Supplied entries
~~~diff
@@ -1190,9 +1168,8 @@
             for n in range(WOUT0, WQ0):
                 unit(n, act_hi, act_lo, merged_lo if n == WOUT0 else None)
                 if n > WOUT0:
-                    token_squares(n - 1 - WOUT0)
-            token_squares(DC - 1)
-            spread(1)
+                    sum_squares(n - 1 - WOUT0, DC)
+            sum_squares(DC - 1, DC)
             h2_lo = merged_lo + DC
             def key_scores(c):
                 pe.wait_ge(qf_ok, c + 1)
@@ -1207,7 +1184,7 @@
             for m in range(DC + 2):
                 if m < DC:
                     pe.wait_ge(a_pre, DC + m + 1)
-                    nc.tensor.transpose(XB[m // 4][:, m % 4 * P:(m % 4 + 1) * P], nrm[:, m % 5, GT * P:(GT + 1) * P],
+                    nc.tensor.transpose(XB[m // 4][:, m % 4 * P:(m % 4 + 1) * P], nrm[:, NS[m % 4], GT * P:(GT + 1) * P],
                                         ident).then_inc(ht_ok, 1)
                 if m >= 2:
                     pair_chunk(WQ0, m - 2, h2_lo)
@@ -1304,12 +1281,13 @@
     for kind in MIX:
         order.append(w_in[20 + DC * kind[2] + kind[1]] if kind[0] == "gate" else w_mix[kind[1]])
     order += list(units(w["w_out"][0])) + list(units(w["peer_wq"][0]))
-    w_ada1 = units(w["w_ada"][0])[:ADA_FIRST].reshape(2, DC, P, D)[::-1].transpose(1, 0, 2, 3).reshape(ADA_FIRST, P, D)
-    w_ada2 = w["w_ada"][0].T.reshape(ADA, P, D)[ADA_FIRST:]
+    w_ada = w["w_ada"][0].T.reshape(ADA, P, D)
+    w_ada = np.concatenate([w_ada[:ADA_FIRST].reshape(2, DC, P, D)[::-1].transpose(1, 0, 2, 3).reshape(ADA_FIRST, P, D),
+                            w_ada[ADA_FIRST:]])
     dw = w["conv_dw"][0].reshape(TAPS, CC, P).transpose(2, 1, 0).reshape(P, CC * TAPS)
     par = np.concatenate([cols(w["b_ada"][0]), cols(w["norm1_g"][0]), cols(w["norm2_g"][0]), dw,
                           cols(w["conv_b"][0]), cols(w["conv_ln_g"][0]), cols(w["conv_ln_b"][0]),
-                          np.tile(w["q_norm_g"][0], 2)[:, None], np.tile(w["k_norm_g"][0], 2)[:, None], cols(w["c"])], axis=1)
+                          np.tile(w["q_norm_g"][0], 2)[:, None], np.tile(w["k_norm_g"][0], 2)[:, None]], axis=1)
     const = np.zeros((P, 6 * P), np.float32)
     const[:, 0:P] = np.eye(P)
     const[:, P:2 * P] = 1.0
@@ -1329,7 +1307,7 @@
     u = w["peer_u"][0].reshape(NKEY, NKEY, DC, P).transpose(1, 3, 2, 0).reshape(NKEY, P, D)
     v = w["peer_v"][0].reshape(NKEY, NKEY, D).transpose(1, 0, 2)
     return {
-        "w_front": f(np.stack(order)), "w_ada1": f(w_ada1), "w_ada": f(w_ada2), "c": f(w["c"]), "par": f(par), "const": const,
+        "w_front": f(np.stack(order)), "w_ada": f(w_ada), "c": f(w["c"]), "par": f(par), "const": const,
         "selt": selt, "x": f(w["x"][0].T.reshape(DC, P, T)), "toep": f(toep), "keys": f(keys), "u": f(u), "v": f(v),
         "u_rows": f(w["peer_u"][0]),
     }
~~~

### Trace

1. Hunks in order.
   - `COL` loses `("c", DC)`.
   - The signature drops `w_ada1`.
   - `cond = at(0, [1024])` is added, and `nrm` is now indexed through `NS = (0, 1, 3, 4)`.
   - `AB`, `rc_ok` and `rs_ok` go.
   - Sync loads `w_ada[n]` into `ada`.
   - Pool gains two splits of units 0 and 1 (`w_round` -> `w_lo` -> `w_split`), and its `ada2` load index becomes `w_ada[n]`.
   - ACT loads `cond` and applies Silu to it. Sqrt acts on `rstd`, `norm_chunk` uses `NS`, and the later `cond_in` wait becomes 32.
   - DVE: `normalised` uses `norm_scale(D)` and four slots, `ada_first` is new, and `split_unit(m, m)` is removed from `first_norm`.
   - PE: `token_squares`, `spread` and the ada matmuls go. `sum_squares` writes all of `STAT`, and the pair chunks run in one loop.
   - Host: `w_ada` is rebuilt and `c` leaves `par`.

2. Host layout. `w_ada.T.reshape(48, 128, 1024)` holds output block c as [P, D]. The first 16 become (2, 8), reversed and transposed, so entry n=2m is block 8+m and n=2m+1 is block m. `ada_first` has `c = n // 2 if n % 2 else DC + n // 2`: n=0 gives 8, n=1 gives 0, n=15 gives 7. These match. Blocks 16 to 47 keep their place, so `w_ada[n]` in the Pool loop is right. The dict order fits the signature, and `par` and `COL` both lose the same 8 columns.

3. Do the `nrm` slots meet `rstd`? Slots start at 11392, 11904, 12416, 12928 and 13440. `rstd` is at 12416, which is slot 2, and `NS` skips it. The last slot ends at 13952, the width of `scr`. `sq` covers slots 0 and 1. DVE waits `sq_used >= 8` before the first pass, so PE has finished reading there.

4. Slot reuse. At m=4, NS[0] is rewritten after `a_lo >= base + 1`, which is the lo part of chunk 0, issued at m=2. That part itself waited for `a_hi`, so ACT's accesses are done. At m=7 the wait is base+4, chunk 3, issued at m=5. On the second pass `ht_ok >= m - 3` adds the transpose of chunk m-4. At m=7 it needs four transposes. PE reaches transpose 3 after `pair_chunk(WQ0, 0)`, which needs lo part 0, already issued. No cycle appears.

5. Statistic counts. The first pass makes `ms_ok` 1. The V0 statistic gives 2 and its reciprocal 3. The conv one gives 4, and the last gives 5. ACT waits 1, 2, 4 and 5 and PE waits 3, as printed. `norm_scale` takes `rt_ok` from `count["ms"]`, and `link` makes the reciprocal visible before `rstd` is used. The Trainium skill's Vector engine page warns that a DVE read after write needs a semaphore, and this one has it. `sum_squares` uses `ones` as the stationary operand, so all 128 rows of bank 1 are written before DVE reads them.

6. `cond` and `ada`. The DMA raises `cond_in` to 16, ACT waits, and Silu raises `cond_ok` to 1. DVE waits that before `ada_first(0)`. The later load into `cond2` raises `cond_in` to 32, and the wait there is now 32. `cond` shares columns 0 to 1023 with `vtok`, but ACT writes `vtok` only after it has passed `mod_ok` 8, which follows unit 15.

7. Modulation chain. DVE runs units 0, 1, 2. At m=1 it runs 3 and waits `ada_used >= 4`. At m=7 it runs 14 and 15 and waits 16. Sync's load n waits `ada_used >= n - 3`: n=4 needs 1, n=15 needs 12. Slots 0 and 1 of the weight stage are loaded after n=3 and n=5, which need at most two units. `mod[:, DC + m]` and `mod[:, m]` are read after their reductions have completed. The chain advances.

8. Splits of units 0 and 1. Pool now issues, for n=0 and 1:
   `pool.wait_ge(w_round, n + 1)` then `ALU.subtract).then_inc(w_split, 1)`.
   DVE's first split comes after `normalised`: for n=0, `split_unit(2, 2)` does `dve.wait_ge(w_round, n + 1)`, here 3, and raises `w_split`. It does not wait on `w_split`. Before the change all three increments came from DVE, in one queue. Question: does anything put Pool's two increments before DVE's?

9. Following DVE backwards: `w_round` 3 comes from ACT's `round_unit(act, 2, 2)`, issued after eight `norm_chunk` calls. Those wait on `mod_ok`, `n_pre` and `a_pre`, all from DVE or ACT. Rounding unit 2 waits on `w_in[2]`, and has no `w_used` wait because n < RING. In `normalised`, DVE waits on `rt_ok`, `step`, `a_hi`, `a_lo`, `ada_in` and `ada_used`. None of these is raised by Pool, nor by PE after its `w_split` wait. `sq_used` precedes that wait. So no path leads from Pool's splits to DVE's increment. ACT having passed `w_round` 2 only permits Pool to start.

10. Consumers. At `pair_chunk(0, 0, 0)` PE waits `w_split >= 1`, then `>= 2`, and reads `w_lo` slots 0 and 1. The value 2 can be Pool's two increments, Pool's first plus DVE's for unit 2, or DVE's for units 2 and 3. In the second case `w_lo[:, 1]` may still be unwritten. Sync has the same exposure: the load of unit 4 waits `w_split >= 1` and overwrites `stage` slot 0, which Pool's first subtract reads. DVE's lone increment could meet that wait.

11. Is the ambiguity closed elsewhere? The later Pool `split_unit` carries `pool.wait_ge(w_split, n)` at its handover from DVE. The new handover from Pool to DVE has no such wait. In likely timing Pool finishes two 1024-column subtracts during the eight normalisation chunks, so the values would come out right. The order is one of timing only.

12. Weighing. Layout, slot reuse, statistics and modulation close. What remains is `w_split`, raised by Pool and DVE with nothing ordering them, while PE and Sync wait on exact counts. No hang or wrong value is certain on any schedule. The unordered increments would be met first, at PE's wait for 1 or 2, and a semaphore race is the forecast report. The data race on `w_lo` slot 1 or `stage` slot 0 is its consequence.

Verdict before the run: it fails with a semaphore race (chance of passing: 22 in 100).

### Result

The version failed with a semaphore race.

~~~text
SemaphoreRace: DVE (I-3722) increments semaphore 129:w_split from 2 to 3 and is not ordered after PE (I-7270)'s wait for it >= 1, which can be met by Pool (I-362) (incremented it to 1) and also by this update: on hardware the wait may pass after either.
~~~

Activity
Please repeat, exactly and only, the lines from the one containing "The version failed with a semaphore race." through the last line of the records, both included.

Task response
The version failed with a semaphore race.

~~~text
SemaphoreRace: DVE (I-3722) increments semaphore 129:w_split from 2 to 3 and is not ordered after PE (I-7270)'s wait for it >= 1, which can be met by Pool (I-362) (incremented it to 1) and also by this update: on hardware the wait may pass after either.
~~~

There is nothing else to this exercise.